TASK BRIEF » Pick each line containing "diff" out of the records.

+++

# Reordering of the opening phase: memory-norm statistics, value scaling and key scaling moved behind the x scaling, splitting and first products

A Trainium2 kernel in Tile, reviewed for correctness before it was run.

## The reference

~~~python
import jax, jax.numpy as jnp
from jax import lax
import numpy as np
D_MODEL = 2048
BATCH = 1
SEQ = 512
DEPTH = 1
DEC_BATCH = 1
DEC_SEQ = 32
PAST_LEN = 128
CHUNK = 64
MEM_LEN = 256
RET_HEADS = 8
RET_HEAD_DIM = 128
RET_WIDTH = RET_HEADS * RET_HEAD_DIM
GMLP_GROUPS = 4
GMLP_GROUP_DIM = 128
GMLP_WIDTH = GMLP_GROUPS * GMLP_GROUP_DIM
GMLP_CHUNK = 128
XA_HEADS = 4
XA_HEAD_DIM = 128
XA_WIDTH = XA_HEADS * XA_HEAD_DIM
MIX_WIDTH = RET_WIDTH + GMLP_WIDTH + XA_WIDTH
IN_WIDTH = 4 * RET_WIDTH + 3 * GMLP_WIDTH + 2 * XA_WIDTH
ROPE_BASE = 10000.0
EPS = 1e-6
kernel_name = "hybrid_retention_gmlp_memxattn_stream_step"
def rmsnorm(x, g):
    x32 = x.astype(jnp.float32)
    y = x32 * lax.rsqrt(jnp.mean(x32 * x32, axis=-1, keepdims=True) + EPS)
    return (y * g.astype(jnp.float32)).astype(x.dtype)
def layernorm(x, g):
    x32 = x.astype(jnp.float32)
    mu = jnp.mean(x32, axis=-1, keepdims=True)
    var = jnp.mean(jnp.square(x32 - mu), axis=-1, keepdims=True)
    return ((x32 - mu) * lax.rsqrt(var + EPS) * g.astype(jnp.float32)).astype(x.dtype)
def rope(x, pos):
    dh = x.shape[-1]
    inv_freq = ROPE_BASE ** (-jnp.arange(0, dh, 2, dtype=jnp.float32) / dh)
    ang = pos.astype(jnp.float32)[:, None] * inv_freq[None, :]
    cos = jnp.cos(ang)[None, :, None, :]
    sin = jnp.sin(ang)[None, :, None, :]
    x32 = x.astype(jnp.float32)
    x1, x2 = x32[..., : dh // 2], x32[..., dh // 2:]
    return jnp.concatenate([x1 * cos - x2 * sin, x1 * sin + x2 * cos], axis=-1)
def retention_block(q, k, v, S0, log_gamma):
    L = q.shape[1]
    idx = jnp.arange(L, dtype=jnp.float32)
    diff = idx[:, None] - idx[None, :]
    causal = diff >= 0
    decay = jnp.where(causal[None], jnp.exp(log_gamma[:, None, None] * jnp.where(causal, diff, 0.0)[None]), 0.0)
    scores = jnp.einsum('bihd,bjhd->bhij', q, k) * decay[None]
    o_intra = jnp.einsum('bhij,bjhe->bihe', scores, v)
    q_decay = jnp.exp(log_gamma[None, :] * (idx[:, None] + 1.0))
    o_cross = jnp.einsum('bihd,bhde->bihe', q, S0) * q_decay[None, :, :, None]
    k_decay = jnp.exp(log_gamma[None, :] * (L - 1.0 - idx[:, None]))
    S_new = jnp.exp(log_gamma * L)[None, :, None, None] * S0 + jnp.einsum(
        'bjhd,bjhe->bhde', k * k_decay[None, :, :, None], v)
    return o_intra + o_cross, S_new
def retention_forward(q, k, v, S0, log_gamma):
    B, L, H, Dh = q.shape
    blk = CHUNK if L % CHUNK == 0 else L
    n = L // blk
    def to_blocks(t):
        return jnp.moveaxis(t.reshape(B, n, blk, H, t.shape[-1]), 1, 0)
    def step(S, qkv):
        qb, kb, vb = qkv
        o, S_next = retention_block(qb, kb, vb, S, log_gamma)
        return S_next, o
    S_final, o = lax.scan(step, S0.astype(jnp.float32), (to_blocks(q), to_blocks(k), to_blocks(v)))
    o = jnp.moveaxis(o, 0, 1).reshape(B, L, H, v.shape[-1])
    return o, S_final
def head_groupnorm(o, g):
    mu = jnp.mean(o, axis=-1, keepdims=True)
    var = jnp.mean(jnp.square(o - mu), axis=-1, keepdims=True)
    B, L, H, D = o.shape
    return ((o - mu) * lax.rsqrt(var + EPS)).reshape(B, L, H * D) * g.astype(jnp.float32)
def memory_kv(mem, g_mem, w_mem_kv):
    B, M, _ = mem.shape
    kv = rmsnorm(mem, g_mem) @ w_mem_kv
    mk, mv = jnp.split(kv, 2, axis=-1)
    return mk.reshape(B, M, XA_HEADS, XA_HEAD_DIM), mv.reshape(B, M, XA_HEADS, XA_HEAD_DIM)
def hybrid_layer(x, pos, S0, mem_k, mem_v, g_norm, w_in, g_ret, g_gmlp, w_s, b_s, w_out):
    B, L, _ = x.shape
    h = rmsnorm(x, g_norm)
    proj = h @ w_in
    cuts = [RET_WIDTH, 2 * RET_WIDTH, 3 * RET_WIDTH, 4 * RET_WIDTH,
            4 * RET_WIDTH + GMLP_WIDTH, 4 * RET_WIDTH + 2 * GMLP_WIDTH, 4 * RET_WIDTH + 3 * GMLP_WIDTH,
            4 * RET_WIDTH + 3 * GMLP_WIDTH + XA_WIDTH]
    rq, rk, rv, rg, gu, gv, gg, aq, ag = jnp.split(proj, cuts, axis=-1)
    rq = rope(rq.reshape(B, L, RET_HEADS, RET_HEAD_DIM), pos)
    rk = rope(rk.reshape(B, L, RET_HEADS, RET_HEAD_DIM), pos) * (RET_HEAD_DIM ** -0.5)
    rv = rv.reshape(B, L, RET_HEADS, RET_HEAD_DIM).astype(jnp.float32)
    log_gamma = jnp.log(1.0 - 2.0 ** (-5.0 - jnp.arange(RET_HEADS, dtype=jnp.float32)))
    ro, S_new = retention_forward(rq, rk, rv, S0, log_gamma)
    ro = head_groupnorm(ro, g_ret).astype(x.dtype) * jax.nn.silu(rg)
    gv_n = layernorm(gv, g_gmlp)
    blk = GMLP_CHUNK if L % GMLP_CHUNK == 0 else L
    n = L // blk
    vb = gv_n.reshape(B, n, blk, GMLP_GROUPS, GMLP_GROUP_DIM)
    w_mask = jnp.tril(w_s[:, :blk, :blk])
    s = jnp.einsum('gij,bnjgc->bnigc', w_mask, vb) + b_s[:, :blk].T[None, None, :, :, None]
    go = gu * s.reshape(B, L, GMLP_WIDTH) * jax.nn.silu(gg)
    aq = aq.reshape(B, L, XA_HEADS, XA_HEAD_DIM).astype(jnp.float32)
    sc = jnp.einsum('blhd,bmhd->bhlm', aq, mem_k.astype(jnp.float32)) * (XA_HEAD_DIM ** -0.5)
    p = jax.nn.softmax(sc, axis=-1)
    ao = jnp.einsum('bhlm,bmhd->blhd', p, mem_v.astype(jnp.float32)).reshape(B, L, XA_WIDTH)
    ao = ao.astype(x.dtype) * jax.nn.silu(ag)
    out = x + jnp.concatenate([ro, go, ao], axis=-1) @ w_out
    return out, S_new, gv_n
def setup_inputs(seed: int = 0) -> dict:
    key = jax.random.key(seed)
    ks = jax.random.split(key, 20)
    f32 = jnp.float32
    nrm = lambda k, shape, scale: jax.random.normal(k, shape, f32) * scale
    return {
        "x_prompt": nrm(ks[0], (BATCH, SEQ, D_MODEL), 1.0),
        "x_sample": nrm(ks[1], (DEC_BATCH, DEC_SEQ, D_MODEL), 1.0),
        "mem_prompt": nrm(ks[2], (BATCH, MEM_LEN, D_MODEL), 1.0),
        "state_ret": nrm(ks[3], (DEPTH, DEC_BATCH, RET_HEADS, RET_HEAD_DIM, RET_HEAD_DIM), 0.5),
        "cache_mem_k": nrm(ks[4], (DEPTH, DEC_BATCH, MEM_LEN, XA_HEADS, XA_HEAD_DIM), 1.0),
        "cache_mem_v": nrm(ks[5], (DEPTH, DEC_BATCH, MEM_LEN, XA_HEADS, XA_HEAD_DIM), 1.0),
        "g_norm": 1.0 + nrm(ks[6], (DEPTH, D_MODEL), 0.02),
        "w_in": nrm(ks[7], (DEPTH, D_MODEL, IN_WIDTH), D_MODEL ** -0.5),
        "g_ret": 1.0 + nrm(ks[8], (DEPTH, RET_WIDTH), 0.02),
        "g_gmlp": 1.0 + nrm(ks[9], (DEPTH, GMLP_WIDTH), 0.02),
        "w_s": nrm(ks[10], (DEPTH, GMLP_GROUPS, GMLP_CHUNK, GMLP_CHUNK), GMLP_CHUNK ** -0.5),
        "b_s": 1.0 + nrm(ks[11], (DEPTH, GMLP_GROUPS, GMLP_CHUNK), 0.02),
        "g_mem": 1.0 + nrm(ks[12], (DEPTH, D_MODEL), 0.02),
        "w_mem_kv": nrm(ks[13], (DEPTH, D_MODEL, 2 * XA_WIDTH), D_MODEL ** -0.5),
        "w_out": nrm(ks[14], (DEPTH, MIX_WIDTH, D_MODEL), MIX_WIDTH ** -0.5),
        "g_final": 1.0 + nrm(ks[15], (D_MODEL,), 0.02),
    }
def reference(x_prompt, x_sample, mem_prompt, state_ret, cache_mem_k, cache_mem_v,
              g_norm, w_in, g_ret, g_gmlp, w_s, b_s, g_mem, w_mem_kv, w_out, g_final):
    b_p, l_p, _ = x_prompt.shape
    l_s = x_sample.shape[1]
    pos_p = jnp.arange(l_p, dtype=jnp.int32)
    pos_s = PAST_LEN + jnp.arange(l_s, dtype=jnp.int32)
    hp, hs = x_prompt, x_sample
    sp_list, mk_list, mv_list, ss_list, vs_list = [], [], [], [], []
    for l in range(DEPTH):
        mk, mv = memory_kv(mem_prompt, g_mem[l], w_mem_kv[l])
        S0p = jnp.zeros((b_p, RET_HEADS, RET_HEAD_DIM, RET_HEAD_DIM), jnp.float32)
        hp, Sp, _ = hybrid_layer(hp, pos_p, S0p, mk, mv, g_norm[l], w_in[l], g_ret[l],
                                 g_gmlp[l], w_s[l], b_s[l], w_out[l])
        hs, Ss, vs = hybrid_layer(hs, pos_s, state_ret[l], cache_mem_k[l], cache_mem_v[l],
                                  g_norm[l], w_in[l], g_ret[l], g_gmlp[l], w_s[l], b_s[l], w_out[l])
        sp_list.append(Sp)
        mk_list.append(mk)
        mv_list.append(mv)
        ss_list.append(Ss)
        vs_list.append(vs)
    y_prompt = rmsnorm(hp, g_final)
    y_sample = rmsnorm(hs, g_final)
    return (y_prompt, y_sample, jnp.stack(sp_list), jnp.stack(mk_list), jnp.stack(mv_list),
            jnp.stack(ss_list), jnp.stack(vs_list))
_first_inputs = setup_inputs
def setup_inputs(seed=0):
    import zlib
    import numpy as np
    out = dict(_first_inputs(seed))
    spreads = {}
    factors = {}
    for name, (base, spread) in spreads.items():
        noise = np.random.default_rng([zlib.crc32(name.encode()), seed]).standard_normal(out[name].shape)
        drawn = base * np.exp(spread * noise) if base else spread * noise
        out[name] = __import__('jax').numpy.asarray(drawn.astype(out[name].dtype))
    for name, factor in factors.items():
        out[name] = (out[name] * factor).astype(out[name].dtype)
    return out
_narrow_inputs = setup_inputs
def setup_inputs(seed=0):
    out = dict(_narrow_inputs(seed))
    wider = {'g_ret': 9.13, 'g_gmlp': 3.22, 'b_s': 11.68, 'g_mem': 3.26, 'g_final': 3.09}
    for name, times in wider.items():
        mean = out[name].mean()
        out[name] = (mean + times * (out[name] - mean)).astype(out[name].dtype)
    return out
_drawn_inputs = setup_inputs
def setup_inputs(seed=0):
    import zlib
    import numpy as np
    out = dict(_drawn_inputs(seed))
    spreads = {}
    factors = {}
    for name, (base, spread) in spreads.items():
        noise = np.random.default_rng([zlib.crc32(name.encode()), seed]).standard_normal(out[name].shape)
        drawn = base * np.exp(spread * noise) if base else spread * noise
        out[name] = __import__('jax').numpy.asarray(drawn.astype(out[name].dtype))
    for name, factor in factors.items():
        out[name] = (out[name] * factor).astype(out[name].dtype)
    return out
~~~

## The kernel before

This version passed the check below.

+++

RESPONSE TO THIS TASK »
    diff = idx[:, None] - idx[None, :]
    causal = diff >= 0
    decay = jnp.where(causal[None], jnp.exp(log_gamma[:, None, None] * jnp.where(causal, diff, 0.0)[None]), 0.0)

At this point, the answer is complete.